(Beginning of DATA FOR THE TASK)
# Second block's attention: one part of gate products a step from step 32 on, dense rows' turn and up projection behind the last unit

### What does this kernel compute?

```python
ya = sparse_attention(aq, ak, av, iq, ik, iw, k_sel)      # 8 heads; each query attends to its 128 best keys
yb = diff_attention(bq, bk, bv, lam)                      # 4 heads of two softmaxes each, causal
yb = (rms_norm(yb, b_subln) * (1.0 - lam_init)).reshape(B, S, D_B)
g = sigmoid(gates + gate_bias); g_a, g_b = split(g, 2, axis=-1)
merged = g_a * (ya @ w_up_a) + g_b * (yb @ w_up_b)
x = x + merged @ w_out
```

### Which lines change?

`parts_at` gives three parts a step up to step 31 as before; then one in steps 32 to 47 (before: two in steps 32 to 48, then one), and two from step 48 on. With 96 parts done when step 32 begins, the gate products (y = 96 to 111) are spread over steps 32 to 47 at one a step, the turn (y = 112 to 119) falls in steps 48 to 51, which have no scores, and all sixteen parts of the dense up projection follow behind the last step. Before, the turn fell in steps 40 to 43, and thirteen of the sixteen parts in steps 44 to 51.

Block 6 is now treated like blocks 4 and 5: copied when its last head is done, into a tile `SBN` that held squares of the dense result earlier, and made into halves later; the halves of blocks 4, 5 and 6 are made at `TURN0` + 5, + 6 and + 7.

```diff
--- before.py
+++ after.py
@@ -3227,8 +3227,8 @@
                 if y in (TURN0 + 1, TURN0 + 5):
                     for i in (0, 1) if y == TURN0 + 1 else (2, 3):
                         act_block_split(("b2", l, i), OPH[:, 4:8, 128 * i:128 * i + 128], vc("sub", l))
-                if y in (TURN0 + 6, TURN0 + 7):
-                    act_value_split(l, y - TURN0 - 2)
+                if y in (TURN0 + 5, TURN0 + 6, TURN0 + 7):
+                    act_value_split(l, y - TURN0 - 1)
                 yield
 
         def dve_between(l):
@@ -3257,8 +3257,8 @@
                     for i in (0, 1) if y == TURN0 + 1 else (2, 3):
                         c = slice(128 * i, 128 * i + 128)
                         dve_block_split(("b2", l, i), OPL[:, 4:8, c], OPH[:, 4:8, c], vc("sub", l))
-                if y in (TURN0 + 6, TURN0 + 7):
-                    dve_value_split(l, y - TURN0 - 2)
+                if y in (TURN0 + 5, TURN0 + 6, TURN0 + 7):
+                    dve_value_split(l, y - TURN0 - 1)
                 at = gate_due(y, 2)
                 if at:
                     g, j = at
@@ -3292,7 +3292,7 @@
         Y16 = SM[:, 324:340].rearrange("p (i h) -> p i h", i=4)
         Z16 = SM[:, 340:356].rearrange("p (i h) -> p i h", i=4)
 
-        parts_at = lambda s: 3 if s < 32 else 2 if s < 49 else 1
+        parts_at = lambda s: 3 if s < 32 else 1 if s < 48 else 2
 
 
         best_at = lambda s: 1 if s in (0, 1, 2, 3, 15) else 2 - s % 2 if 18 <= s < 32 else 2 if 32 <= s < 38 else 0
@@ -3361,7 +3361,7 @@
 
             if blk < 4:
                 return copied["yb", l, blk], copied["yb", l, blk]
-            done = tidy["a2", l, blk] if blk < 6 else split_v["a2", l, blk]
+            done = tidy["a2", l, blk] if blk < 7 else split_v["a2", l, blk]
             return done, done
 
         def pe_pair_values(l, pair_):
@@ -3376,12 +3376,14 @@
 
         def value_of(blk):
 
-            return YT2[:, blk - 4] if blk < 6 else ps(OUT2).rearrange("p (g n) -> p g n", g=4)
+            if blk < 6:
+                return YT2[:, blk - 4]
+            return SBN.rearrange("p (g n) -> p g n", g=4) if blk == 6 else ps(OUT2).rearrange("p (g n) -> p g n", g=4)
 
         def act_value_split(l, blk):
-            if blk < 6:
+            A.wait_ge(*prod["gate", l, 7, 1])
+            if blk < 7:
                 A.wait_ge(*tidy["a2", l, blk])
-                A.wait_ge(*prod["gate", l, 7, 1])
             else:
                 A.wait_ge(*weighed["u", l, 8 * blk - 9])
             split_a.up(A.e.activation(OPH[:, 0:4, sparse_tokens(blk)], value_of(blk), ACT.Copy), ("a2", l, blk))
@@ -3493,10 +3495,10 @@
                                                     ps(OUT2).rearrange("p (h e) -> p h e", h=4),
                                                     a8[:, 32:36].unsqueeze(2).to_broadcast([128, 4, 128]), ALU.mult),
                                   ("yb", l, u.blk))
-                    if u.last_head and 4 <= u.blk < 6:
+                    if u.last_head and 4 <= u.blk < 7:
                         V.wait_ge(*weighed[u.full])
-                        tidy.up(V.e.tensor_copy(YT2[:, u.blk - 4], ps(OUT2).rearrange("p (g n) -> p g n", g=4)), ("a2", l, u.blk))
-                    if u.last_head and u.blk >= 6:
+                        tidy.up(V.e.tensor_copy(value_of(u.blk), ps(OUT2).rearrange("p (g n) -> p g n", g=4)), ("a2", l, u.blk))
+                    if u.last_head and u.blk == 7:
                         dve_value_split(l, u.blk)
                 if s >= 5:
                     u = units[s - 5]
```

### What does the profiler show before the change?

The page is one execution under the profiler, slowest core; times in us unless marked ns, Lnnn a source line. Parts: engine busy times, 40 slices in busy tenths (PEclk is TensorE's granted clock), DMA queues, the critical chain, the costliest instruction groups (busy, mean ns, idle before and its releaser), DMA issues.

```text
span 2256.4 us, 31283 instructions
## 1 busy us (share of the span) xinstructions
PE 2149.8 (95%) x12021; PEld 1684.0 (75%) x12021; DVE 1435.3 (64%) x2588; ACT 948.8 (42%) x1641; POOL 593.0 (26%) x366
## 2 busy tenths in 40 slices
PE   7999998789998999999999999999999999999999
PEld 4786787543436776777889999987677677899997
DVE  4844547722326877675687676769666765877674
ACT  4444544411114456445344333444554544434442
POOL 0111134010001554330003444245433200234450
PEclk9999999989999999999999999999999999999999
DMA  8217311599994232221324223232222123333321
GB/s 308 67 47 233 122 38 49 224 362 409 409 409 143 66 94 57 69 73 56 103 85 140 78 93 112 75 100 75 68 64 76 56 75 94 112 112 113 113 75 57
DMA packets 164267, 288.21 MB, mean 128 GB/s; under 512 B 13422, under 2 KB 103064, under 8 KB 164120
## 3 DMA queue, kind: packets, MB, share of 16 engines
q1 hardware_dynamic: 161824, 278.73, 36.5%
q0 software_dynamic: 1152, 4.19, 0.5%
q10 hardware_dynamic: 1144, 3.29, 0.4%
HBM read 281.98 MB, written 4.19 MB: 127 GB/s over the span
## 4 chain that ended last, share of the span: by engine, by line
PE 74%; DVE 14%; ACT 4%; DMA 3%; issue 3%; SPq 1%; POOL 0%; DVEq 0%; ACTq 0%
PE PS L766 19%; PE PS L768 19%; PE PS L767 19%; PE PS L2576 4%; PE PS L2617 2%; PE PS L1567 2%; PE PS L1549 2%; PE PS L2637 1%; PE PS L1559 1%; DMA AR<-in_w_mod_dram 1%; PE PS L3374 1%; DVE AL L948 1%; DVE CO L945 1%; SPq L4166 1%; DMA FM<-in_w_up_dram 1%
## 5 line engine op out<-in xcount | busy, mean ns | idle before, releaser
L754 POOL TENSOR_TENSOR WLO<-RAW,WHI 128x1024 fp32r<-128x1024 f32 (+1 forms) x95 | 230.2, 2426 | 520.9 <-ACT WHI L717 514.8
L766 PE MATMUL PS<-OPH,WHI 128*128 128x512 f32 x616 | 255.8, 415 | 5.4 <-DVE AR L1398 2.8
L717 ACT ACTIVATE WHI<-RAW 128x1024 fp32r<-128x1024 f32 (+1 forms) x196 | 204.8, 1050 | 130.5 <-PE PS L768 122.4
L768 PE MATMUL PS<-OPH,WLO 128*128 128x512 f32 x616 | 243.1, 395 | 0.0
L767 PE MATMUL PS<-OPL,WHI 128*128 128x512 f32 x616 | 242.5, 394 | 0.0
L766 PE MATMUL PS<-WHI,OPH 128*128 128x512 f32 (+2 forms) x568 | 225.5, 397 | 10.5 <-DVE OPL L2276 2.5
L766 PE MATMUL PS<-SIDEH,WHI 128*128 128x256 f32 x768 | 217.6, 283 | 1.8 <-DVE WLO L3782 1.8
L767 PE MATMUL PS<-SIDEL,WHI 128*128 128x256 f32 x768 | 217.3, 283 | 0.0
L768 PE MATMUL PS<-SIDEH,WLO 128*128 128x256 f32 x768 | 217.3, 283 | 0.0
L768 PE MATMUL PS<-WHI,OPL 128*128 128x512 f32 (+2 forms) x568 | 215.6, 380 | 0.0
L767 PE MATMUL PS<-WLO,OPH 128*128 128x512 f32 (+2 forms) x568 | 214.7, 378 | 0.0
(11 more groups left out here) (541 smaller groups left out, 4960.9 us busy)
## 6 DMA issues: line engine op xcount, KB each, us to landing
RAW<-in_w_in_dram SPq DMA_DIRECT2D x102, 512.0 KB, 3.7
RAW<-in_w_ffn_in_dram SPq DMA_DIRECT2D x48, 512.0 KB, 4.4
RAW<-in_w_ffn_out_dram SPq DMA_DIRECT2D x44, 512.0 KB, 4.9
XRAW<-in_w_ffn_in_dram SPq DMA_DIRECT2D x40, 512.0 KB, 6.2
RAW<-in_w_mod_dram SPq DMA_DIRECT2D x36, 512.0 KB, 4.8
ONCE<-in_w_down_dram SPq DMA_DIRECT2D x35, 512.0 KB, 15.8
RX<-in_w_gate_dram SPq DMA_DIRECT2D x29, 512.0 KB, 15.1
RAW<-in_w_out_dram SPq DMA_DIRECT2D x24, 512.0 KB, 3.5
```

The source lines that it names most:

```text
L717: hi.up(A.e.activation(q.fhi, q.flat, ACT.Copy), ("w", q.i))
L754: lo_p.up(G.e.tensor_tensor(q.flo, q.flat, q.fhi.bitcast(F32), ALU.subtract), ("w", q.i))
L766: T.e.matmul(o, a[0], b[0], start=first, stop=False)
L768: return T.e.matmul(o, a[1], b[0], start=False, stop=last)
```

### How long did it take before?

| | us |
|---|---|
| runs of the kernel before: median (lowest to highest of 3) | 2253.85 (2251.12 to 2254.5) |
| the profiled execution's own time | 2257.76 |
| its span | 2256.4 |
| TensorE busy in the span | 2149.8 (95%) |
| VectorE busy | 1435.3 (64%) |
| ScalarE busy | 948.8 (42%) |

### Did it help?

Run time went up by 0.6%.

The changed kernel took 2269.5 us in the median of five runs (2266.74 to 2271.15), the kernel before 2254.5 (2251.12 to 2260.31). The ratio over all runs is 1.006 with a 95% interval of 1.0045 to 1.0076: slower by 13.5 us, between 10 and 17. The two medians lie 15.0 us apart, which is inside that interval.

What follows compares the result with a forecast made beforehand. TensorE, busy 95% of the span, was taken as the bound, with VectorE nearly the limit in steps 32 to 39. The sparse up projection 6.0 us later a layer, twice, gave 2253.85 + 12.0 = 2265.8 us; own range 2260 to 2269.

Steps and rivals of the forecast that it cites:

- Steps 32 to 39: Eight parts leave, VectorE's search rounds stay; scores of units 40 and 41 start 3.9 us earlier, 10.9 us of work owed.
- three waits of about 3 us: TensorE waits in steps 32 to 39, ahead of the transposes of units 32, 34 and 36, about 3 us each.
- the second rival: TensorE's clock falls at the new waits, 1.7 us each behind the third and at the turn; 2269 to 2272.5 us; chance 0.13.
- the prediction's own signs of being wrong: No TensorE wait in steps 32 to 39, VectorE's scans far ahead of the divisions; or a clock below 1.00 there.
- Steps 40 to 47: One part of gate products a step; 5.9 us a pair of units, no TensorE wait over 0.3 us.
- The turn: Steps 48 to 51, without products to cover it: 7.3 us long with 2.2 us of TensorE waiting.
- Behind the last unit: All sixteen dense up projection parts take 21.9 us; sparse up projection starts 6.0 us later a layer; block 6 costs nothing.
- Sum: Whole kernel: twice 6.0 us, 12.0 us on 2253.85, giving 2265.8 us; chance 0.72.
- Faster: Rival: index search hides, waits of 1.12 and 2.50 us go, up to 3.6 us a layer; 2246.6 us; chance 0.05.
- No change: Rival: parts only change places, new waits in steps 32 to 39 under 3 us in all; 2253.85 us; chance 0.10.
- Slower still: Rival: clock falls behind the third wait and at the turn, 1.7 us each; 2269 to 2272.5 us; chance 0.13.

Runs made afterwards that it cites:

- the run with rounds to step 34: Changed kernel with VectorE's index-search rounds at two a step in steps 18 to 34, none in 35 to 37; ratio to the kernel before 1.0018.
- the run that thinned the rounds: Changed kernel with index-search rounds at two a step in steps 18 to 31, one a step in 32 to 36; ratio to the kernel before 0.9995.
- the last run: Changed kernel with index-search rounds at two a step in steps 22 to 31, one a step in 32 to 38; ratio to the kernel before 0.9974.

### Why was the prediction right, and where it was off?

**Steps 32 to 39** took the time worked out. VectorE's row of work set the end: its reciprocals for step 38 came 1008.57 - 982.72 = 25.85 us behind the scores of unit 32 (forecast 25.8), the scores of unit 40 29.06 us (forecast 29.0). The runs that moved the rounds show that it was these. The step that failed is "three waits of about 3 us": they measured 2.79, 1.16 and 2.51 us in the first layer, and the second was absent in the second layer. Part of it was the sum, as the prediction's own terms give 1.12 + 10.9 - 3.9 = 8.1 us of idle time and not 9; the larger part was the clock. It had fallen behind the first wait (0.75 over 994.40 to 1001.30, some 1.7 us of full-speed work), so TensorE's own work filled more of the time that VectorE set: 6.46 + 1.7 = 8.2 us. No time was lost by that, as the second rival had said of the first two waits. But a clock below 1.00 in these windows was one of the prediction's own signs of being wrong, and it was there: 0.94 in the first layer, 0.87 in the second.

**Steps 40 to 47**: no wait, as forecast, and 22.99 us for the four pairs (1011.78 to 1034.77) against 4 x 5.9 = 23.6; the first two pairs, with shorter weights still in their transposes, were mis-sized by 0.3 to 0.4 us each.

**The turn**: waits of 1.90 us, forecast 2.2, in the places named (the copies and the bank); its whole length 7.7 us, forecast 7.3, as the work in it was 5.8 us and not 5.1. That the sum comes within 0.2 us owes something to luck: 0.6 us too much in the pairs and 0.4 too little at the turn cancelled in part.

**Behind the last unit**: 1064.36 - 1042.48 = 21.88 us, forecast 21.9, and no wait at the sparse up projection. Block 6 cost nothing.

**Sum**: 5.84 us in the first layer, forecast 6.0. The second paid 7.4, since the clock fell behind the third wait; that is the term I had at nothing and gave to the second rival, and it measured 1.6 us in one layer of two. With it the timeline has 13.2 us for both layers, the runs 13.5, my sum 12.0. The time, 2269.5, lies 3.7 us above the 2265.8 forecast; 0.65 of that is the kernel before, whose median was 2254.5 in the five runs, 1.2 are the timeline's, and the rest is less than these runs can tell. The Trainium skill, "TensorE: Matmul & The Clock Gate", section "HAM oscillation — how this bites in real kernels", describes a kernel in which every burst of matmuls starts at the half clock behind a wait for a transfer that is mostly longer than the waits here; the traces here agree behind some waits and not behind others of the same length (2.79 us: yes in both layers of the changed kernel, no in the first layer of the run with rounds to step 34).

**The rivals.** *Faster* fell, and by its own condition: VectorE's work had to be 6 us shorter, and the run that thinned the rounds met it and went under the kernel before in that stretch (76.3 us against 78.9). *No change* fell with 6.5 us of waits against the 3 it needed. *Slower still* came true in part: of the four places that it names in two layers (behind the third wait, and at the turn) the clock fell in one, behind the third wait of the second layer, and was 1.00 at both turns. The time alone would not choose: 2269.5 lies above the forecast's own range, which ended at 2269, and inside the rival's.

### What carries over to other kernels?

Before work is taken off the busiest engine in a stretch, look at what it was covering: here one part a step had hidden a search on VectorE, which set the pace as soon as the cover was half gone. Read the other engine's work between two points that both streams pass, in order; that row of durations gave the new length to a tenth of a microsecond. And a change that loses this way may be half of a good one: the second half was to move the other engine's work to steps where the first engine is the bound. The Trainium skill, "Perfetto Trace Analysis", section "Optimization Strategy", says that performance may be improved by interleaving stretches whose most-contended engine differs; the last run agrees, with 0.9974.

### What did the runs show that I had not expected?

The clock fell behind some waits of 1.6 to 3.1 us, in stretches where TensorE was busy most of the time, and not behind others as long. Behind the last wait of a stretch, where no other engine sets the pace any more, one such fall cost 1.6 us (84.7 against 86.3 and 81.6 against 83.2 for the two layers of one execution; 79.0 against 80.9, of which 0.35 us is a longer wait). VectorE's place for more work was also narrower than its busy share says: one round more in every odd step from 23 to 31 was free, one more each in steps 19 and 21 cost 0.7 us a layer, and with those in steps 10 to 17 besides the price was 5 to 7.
(End of DATA FOR THE TASK)
(Beginning of DATA FOR THE TASK)
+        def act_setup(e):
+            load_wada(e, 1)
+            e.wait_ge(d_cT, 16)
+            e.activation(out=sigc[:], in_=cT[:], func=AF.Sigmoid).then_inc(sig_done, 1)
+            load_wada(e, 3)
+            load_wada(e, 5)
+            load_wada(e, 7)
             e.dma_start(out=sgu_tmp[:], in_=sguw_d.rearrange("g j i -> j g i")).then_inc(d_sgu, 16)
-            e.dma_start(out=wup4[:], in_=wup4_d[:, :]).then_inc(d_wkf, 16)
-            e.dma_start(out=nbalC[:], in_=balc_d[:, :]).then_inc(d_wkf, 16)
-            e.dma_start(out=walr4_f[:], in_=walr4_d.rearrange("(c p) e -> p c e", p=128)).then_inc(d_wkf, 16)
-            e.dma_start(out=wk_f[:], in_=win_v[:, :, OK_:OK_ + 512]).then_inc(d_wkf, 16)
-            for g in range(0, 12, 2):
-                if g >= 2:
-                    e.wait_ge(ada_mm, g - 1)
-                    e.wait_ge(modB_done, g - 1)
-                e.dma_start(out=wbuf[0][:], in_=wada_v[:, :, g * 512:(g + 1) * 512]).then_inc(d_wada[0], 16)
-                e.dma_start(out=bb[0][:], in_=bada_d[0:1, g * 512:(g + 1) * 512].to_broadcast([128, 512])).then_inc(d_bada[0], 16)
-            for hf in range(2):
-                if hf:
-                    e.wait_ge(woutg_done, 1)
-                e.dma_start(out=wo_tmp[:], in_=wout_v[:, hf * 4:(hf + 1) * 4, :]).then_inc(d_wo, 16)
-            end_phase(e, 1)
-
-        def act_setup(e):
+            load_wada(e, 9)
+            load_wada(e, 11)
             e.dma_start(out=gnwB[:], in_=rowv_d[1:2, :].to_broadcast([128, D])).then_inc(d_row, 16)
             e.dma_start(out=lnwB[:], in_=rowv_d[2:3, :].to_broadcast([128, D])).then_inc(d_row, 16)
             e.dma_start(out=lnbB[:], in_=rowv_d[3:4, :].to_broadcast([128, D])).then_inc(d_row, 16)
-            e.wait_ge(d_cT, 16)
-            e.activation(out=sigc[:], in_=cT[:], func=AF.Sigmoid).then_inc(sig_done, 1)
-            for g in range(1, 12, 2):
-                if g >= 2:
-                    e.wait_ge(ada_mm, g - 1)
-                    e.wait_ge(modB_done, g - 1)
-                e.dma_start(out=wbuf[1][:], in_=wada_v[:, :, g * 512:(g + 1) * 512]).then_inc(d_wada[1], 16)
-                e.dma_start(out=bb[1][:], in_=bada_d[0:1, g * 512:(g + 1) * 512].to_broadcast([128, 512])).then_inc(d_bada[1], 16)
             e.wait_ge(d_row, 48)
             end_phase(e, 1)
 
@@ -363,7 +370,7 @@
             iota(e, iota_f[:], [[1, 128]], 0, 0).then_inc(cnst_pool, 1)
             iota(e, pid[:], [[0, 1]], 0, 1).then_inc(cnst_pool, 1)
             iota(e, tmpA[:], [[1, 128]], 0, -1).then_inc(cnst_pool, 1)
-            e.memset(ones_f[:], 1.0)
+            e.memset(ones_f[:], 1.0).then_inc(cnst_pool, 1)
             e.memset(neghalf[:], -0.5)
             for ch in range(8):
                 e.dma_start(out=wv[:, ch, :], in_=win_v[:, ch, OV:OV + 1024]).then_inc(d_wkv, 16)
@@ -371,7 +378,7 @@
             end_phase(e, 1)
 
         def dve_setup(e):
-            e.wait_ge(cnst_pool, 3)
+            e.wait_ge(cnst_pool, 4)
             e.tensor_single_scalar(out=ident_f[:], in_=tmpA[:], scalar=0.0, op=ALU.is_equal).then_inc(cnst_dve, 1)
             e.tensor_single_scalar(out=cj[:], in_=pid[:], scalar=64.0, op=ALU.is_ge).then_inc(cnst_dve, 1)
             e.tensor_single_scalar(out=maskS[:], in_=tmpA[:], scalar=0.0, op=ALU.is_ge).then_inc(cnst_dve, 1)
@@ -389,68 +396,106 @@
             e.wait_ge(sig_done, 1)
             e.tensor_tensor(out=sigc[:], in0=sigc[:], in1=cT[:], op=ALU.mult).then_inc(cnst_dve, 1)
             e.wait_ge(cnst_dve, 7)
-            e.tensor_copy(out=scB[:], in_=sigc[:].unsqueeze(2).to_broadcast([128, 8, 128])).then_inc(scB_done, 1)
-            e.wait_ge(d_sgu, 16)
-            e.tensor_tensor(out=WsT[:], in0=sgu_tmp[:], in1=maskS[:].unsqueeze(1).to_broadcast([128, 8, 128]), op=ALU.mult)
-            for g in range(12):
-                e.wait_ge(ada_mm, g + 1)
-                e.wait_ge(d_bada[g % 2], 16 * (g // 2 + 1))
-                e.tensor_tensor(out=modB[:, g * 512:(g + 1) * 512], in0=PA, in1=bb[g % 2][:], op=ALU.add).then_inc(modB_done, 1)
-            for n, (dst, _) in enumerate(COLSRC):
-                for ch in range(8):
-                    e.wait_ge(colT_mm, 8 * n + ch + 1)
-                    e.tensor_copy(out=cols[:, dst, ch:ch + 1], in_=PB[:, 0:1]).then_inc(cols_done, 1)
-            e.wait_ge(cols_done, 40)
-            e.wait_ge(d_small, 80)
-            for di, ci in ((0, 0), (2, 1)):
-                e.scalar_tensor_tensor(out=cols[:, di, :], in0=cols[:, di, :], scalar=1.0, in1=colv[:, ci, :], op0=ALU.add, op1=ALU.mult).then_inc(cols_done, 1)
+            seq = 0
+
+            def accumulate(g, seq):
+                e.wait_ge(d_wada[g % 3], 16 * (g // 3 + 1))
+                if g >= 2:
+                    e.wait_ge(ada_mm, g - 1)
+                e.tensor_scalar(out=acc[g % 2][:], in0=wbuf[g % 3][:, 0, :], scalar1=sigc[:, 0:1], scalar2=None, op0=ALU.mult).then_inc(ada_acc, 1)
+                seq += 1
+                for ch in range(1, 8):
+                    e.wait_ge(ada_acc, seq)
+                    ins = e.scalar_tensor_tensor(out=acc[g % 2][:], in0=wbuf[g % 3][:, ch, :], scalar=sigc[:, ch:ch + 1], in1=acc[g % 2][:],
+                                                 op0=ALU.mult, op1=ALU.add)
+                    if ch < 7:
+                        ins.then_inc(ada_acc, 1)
(End of DATA FOR THE TASK)
(Beginning of DATA FOR THE TASK)
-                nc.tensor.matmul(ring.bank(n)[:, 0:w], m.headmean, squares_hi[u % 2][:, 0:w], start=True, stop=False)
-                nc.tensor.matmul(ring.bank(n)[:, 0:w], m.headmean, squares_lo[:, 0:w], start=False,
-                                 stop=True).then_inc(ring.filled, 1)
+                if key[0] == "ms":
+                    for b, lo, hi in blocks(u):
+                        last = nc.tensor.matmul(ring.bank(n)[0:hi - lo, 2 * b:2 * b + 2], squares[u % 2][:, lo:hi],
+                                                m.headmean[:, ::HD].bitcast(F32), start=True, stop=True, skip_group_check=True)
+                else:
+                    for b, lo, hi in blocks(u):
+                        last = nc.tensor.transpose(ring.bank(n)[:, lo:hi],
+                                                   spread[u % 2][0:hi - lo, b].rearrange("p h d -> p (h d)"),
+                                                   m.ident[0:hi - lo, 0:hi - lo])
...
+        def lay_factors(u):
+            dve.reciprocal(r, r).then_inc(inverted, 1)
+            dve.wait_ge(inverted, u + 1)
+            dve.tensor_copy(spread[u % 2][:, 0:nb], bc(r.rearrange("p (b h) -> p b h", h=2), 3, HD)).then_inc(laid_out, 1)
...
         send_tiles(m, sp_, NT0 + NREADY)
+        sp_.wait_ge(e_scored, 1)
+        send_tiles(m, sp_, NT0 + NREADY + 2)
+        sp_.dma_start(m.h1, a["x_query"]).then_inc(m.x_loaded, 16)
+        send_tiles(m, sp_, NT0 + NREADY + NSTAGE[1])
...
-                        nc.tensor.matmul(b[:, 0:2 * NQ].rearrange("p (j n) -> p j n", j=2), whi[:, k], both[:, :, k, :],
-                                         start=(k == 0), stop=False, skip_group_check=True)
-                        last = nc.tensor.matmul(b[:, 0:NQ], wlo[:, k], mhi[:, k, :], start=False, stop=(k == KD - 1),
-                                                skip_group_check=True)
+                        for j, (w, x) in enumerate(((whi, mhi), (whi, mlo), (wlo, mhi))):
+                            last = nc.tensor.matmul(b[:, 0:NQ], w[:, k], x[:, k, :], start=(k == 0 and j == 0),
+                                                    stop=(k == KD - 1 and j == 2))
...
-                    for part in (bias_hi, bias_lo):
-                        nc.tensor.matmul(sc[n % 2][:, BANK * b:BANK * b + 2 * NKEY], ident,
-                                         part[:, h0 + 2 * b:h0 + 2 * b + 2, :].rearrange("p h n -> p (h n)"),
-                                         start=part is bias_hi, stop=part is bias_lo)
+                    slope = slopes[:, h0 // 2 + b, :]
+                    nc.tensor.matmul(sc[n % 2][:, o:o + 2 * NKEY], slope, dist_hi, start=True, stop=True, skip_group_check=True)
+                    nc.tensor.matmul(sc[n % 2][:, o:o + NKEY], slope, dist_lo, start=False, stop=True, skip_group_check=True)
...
(End of DATA FOR THE TASK)
ASSIGNED TASK
The answer must be every line of the entries that includes the word "inverted".

EXERCISE RESULT
+            dve.reciprocal(r, r).then_inc(inverted, 1)
+            dve.wait_ge(inverted, u + 1)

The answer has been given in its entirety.